§ Task: Every line in the listing should be set down again verbatim.

§ Input for this task:
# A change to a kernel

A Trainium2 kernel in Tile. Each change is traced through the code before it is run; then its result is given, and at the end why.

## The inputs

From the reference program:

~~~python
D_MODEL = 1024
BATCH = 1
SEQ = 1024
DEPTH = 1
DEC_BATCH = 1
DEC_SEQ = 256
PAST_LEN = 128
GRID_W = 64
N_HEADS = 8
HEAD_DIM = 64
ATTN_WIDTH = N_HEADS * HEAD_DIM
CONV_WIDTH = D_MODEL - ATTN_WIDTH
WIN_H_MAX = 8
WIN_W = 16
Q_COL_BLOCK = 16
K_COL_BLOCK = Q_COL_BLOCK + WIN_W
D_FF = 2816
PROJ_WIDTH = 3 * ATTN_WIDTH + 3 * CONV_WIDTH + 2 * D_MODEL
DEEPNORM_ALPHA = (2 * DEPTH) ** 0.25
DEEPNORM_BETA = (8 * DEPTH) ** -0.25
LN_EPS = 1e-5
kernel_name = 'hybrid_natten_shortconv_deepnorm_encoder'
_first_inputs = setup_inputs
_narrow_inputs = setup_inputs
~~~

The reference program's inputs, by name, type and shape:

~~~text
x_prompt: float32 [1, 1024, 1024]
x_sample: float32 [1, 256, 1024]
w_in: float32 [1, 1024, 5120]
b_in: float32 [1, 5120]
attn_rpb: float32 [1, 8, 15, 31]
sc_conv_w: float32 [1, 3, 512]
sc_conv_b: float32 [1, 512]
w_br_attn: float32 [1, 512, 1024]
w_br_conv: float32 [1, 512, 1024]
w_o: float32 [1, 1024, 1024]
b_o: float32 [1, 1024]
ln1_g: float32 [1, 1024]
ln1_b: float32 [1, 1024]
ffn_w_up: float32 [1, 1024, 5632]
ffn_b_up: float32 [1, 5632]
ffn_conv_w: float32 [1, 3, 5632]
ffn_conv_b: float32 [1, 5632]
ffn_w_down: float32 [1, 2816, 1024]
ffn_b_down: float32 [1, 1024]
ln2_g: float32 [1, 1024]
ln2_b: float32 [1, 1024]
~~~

§ Response for this exercise:
# A change to a kernel

A Trainium2 kernel in Tile. Each change is traced through the code before it is run; then its result is given, and at the end why.

## The inputs

From the reference program:

~~~python
D_MODEL = 1024
BATCH = 1
SEQ = 1024
DEPTH = 1
DEC_BATCH = 1
DEC_SEQ = 256
PAST_LEN = 128
GRID_W = 64
N_HEADS = 8
HEAD_DIM = 64
ATTN_WIDTH = N_HEADS * HEAD_DIM
CONV_WIDTH = D_MODEL - ATTN_WIDTH
WIN_H_MAX = 8
WIN_W = 16
Q_COL_BLOCK = 16
K_COL_BLOCK = Q_COL_BLOCK + WIN_W
D_FF = 2816
PROJ_WIDTH = 3 * ATTN_WIDTH + 3 * CONV_WIDTH + 2 * D_MODEL
DEEPNORM_ALPHA = (2 * DEPTH) ** 0.25
DEEPNORM_BETA = (8 * DEPTH) ** -0.25
LN_EPS = 1e-5
kernel_name = 'hybrid_natten_shortconv_deepnorm_encoder'
_first_inputs = setup_inputs
_narrow_inputs = setup_inputs
~~~

The reference program's inputs, by name, type and shape:

~~~text
x_prompt: float32 [1, 1024, 1024]
x_sample: float32 [1, 256, 1024]
w_in: float32 [1, 1024, 5120]
b_in: float32 [1, 5120]
attn_rpb: float32 [1, 8, 15, 31]
sc_conv_w: float32 [1, 3, 512]
sc_conv_b: float32 [1, 512]
w_br_attn: float32 [1, 512, 1024]
w_br_conv: float32 [1, 512, 1024]
w_o: float32 [1, 1024, 1024]
b_o: float32 [1, 1024]
ln1_g: float32 [1, 1024]
ln1_b: float32 [1, 1024]
ffn_w_up: float32 [1, 1024, 5632]
ffn_b_up: float32 [1, 5632]
ffn_conv_w: float32 [1, 3, 5632]
ffn_conv_b: float32 [1, 5632]
ffn_w_down: float32 [1, 2816, 1024]
ffn_b_down: float32 [1, 1024]
ln2_g: float32 [1, 1024]
ln2_b: float32 [1, 1024]
~~~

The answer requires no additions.